---------- Provided entries

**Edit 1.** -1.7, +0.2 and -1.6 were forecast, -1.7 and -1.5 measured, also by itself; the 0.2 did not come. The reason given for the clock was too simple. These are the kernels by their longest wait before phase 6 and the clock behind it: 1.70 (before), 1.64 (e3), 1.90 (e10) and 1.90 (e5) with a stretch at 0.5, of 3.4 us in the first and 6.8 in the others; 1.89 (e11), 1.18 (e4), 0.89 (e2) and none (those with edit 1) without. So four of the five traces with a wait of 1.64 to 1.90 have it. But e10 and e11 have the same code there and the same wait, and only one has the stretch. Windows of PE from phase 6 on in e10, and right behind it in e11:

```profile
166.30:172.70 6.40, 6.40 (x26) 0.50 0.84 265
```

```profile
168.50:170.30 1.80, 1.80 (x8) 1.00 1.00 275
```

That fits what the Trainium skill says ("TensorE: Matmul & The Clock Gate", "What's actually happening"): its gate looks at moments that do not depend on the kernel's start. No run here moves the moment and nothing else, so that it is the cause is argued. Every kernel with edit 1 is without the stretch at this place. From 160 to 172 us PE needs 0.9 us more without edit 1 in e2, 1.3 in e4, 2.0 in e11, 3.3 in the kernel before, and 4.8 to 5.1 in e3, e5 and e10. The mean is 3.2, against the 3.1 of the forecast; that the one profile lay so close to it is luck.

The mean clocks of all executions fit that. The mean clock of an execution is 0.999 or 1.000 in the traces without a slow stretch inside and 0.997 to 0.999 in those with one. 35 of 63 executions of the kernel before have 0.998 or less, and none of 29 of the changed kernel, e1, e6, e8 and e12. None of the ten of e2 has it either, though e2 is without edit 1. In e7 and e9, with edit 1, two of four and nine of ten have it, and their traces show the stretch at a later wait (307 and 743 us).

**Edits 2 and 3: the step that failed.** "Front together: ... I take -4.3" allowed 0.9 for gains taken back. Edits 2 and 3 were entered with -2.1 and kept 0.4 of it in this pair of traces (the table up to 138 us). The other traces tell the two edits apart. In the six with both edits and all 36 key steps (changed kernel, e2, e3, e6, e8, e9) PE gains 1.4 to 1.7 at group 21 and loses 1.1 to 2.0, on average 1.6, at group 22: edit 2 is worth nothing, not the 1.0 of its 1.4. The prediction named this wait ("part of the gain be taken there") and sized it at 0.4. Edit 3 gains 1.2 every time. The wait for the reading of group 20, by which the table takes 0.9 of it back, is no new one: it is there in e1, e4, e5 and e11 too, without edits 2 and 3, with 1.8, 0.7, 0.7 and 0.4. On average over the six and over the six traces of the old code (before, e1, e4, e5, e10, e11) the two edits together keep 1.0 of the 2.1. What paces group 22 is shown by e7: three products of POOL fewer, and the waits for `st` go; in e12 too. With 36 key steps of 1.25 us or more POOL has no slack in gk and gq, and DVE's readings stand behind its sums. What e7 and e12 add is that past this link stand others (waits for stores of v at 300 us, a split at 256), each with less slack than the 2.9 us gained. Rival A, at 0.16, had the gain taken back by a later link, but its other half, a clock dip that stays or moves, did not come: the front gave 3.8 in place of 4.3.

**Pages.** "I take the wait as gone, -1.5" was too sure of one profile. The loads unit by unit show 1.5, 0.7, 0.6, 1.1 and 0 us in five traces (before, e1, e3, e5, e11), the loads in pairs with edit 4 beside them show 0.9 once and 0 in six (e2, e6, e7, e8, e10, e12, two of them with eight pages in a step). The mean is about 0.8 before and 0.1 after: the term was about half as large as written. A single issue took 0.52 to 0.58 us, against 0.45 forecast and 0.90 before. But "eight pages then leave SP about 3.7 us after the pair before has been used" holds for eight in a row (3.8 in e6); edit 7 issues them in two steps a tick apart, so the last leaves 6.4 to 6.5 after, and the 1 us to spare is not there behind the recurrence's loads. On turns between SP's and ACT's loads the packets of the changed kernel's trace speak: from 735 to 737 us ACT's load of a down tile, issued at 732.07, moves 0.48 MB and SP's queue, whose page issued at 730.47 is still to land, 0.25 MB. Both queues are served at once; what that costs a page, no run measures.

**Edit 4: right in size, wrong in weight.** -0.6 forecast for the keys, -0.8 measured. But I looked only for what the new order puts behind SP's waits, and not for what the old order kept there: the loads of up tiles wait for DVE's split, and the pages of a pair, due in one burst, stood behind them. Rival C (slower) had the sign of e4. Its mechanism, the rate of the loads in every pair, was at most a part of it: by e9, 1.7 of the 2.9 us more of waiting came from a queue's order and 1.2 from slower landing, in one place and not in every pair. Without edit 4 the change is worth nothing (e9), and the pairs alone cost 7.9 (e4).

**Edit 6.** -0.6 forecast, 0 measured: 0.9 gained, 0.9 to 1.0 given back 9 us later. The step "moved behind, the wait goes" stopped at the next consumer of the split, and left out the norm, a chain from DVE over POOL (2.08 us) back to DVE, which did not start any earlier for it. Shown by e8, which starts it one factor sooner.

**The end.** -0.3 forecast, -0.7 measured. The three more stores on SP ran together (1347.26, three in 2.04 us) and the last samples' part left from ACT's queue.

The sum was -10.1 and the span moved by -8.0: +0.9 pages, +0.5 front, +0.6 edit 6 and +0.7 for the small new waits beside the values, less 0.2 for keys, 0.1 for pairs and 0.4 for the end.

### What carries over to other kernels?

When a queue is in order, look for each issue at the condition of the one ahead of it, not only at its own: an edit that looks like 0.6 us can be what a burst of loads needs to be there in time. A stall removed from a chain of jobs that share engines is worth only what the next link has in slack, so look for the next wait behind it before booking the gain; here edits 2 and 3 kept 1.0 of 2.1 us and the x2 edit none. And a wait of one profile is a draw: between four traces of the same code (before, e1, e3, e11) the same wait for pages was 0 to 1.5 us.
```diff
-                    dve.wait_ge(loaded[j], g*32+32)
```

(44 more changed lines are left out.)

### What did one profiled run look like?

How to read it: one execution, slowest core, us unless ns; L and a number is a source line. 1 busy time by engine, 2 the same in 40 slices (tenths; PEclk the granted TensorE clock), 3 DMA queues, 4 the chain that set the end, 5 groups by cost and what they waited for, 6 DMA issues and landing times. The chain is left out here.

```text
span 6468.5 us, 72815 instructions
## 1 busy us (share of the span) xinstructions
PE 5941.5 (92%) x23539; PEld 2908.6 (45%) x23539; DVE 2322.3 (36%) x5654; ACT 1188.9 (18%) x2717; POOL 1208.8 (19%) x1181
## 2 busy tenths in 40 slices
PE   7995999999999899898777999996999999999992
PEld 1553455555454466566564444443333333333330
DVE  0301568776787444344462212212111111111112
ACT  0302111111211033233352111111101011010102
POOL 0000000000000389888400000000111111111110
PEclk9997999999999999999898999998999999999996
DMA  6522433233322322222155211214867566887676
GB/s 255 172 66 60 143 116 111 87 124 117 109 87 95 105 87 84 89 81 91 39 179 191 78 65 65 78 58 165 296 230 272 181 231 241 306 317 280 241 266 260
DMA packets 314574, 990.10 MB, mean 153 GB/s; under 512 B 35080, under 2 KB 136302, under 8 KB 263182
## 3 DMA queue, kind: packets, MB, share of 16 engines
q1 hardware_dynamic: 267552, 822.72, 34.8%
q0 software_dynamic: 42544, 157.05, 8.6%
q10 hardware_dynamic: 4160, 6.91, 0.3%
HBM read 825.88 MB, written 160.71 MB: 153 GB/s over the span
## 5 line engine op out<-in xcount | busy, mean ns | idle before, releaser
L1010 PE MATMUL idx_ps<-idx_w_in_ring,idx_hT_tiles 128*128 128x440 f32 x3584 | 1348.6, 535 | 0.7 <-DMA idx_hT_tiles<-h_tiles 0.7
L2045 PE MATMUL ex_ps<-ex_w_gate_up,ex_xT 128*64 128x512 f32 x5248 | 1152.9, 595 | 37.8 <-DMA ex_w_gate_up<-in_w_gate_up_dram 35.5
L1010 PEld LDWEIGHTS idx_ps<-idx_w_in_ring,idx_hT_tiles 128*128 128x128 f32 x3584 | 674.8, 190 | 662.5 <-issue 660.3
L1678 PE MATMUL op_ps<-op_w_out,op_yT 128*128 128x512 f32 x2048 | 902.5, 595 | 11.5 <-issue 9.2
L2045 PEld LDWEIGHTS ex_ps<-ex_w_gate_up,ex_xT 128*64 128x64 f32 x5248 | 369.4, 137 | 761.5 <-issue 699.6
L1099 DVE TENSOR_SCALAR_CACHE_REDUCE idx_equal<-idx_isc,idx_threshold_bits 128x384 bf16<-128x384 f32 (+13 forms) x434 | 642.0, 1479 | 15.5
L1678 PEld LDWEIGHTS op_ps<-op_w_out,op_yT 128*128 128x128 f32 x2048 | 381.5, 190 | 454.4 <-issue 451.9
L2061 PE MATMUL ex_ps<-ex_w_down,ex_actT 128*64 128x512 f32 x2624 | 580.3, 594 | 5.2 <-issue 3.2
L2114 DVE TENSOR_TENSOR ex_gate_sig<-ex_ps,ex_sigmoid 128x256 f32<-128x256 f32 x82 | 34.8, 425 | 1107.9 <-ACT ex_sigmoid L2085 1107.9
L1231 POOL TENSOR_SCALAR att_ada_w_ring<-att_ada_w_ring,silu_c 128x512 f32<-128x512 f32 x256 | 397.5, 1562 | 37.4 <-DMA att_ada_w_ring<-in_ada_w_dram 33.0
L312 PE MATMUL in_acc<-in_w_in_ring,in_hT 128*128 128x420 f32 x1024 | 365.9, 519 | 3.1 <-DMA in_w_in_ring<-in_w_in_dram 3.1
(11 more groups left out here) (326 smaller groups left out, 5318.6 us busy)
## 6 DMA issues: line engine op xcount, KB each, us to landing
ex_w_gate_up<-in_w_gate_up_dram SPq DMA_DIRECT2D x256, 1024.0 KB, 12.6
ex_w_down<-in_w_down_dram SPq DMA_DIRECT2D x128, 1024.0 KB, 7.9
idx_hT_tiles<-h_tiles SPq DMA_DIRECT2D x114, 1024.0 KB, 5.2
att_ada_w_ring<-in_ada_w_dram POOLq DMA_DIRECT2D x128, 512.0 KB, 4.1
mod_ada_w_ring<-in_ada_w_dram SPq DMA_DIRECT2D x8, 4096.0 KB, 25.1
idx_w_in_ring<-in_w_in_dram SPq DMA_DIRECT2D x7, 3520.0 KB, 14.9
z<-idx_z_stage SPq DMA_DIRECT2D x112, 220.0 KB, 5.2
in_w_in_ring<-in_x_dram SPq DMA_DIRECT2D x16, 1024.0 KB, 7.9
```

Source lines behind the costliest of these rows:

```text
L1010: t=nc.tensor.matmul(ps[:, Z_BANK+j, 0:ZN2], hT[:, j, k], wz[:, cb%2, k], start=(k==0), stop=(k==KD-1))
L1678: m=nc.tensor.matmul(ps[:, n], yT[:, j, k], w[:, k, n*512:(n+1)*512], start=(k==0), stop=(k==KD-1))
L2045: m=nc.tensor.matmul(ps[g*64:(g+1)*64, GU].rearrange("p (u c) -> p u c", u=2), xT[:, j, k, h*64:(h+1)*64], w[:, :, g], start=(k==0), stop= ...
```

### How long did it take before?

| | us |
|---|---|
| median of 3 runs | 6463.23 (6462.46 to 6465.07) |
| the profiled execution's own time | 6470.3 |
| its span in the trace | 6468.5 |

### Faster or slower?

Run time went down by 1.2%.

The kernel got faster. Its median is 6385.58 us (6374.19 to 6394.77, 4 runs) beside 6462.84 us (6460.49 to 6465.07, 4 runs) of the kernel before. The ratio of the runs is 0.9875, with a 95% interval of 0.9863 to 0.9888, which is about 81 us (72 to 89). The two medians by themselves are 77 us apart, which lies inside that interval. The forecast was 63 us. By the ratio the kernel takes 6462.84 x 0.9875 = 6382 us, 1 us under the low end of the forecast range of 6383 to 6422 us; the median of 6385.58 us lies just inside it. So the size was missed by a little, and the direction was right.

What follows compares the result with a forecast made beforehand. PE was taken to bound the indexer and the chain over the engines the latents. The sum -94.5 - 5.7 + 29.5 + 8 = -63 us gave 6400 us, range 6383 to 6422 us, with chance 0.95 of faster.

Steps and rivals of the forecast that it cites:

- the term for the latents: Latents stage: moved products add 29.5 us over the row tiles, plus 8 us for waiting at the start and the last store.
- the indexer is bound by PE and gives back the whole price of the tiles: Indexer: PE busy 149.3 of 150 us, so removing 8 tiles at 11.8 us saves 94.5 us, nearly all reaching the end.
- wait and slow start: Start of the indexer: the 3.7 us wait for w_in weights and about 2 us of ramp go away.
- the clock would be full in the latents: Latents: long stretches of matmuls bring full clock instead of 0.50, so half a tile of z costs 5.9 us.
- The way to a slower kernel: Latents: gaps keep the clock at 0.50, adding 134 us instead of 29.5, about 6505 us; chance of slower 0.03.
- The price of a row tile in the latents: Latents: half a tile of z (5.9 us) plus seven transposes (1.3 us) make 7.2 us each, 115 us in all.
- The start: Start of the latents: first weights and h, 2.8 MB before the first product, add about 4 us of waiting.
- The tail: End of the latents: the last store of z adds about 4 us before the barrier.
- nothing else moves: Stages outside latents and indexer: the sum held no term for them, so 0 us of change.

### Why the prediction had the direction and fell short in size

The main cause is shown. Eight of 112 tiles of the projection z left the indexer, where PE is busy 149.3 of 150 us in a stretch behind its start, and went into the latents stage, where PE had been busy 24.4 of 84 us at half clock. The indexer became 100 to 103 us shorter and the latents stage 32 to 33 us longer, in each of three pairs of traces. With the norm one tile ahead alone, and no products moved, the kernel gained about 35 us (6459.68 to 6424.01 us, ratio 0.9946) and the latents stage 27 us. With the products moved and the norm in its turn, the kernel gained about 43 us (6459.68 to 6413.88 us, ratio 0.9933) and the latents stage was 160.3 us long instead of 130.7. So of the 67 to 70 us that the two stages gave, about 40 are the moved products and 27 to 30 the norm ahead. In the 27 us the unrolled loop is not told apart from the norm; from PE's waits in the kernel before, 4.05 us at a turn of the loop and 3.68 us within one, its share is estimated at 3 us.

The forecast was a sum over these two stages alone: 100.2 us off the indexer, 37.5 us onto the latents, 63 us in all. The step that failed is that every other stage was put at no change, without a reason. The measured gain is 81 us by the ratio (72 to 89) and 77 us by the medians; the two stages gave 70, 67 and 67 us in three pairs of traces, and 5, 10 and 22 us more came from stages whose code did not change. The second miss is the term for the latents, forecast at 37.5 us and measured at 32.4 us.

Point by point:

--------------------

Work order — Beginning with the very first line of the material, please return exactly each line down to and including the one with "That fits what".

Answer for this exercise —
**Edit 1.** -1.7, +0.2 and -1.6 were forecast, -1.7 and -1.5 measured, also by itself; the 0.2 did not come. The reason given for the clock was too simple. These are the kernels by their longest wait before phase 6 and the clock behind it: 1.70 (before), 1.64 (e3), 1.90 (e10) and 1.90 (e5) with a stretch at 0.5, of 3.4 us in the first and 6.8 in the others; 1.89 (e11), 1.18 (e4), 0.89 (e2) and none (those with edit 1) without. So four of the five traces with a wait of 1.64 to 1.90 have it. But e10 and e11 have the same code there and the same wait, and only one has the stretch. Windows of PE from phase 6 on in e10, and right behind it in e11:

```profile
166.30:172.70 6.40, 6.40 (x26) 0.50 0.84 265
```

```profile
168.50:170.30 1.80, 1.80 (x8) 1.00 1.00 275
```

That fits what the Trainium skill says ("TensorE: Matmul & The Clock Gate", "What's actually happening"): its gate looks at moments that do not depend on the kernel's start. No run here moves the moment and nothing else, so that it is the cause is argued. Every kernel with edit 1 is without the stretch at this place. From 160 to 172 us PE needs 0.9 us more without edit 1 in e2, 1.3 in e4, 2.0 in e11, 3.3 in the kernel before, and 4.8 to 5.1 in e3, e5 and e10. The mean is 3.2, against the 3.1 of the forecast; that the one profile lay so close to it is luck.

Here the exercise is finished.